§ Exercise description: The records are to be copied exactly and in full.

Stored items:
━━━━
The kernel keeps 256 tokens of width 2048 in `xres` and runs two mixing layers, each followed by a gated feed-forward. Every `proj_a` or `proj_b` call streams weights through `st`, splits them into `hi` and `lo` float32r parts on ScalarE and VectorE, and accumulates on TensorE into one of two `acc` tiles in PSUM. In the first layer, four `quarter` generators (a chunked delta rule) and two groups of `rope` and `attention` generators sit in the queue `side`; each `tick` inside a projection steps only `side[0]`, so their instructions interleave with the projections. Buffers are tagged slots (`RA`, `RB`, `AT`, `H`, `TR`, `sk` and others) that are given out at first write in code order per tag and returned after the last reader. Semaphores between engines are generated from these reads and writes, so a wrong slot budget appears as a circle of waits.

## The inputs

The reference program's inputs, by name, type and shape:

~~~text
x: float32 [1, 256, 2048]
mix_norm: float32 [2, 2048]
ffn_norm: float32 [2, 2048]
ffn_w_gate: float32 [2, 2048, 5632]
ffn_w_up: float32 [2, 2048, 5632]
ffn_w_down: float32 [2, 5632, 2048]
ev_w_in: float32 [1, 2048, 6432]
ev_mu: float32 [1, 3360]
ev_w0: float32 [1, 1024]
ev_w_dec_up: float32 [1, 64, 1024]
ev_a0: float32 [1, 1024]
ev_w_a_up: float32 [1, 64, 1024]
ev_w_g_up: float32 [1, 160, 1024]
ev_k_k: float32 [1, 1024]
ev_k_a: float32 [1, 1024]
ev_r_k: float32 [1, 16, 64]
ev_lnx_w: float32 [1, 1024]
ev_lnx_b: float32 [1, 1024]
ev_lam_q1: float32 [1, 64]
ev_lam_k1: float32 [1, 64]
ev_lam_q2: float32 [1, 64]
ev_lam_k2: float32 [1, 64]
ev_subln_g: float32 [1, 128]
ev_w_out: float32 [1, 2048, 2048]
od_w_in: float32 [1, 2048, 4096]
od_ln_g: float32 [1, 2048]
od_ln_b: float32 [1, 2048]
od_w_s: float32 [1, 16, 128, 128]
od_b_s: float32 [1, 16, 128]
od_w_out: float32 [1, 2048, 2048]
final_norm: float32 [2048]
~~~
━━━━
§ Result:
The kernel keeps 256 tokens of width 2048 in `xres` and runs two mixing layers, each followed by a gated feed-forward. Every `proj_a` or `proj_b` call streams weights through `st`, splits them into `hi` and `lo` float32r parts on ScalarE and VectorE, and accumulates on TensorE into one of two `acc` tiles in PSUM. In the first layer, four `quarter` generators (a chunked delta rule) and two groups of `rope` and `attention` generators sit in the queue `side`; each `tick` inside a projection steps only `side[0]`, so their instructions interleave with the projections. Buffers are tagged slots (`RA`, `RB`, `AT`, `H`, `TR`, `sk` and others) that are given out at first write in code order per tag and returned after the last reader. Semaphores between engines are generated from these reads and writes, so a wrong slot budget appears as a circle of waits.

## The inputs

The reference program's inputs, by name, type and shape:

~~~text
x: float32 [1, 256, 2048]
mix_norm: float32 [2, 2048]
ffn_norm: float32 [2, 2048]
ffn_w_gate: float32 [2, 2048, 5632]
ffn_w_up: float32 [2, 2048, 5632]
ffn_w_down: float32 [2, 5632, 2048]
ev_w_in: float32 [1, 2048, 6432]
ev_mu: float32 [1, 3360]
ev_w0: float32 [1, 1024]
ev_w_dec_up: float32 [1, 64, 1024]
ev_a0: float32 [1, 1024]
ev_w_a_up: float32 [1, 64, 1024]
ev_w_g_up: float32 [1, 160, 1024]
ev_k_k: float32 [1, 1024]
ev_k_a: float32 [1, 1024]
ev_r_k: float32 [1, 16, 64]
ev_lnx_w: float32 [1, 1024]
ev_lnx_b: float32 [1, 1024]
ev_lam_q1: float32 [1, 64]
ev_lam_k1: float32 [1, 64]
ev_lam_q2: float32 [1, 64]
ev_lam_k2: float32 [1, 64]
ev_subln_g: float32 [1, 128]
ev_w_out: float32 [1, 2048, 2048]
od_w_in: float32 [1, 2048, 4096]
od_ln_g: float32 [1, 2048]
od_ln_b: float32 [1, 2048]
od_w_s: float32 [1, 16, 128, 128]
od_b_s: float32 [1, 16, 128]
od_w_out: float32 [1, 2048, 2048]
final_norm: float32 [2048]
~~~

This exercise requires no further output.